§ What the task asks:
Where a line of the data holds the word "every", copy that line.

§ Extracted information:

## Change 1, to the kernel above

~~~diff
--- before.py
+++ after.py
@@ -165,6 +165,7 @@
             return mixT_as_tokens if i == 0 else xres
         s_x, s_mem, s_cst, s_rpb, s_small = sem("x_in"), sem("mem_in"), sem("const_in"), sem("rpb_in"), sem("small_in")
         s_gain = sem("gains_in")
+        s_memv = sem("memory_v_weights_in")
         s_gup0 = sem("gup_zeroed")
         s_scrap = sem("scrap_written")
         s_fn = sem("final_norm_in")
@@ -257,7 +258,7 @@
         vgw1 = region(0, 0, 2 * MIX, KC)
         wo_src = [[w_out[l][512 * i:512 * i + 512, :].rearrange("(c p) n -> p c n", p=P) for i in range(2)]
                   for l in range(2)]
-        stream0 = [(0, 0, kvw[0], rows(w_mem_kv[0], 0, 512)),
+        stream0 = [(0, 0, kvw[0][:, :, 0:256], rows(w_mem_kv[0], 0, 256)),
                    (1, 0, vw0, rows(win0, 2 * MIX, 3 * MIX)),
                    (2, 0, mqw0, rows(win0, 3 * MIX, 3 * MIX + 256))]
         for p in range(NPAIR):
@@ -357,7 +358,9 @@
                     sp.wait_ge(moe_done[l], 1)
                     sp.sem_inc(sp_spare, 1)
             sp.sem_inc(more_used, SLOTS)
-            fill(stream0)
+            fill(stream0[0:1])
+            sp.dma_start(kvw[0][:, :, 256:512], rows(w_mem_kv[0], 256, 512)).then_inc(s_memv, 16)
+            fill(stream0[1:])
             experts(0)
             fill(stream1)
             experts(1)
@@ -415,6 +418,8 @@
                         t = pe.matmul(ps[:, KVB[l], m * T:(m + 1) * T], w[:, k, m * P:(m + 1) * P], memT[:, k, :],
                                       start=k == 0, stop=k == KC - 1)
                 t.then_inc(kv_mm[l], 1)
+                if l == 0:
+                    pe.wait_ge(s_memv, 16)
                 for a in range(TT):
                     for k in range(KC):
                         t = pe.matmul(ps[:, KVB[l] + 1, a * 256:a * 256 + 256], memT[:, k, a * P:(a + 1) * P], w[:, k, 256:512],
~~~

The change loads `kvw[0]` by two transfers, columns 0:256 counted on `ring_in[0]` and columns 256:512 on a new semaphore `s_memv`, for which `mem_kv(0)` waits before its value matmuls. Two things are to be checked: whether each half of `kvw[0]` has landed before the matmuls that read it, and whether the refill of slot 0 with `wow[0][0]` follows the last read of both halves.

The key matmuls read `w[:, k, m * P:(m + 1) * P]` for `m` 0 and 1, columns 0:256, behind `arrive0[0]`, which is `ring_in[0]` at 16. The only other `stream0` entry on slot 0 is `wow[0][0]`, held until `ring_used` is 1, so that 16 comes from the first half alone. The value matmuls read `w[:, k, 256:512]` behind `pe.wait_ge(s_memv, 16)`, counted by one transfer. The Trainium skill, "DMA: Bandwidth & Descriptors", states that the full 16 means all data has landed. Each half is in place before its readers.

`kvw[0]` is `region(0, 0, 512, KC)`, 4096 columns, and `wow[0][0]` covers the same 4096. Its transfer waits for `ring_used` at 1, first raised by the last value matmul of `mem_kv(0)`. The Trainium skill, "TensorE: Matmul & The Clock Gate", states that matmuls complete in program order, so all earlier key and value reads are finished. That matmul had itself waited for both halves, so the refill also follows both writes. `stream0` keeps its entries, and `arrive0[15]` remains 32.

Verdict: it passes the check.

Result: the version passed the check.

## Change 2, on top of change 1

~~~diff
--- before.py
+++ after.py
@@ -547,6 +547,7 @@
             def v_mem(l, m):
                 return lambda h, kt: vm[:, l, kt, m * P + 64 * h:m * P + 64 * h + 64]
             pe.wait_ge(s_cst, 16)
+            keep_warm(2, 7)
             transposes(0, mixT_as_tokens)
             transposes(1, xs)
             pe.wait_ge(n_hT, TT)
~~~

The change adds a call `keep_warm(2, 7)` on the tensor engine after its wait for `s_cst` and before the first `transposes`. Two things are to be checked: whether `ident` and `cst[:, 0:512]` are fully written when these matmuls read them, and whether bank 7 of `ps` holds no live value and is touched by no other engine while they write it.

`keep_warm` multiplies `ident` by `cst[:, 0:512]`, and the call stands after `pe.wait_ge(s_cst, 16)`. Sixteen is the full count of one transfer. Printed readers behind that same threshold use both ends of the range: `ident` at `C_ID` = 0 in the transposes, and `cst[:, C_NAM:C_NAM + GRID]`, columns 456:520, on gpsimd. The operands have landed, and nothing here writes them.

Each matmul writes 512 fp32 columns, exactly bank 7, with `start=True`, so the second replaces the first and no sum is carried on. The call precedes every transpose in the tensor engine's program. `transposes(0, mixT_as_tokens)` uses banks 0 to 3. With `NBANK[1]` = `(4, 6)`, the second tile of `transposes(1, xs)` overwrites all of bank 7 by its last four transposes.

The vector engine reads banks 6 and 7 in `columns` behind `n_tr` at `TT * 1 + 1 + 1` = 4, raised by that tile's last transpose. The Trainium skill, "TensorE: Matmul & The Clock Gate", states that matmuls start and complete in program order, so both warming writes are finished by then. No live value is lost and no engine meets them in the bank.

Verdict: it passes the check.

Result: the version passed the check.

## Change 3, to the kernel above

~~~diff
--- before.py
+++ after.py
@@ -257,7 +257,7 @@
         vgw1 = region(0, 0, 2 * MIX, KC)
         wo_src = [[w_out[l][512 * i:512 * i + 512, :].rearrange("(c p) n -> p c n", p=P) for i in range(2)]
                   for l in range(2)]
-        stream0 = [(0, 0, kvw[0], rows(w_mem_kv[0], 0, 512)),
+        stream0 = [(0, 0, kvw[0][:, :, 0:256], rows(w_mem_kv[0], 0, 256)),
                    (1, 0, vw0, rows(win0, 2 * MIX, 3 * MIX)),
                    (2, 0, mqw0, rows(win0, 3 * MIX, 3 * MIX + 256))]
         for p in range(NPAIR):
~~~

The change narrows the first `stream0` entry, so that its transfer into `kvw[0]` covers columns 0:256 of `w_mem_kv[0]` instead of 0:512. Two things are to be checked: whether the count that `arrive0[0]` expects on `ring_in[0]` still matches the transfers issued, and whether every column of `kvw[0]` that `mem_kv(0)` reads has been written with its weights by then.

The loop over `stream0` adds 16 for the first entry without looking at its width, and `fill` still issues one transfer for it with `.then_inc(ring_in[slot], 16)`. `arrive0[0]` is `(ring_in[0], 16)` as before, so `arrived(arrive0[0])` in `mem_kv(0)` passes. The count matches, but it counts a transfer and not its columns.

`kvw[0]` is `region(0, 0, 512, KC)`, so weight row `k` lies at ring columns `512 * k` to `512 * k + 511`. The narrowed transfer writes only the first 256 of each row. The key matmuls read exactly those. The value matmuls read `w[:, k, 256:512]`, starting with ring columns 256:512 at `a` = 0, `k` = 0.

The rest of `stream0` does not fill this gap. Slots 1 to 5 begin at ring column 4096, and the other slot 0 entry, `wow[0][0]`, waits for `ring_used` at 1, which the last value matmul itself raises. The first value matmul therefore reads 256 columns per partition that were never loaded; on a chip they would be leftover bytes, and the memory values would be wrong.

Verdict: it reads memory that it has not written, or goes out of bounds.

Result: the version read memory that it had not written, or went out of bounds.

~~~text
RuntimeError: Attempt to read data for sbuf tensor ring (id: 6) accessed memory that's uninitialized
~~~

§ Result:
Each matmul writes 512 fp32 columns, exactly bank 7, with `start=True`, so the second replaces the first and no sum is carried on. The call precedes every transpose in the tensor engine's program. `transposes(0, mixT_as_tokens)` uses banks 0 to 3. With `NBANK[1]` = `(4, 6)`, the second tile of `transposes(1, xs)` overwrites all of bank 7 by its last four transposes.
The change narrows the first `stream0` entry, so that its transfer into `kvw[0]` covers columns 0:256 of `w_mem_kv[0]` instead of 0:512. Two things are to be checked: whether the count that `arrive0[0]` expects on `ring_in[0]` still matches the transfers issued, and whether every column of `kvw[0]` that `mem_kv(0)` reads has been written with its weights by then.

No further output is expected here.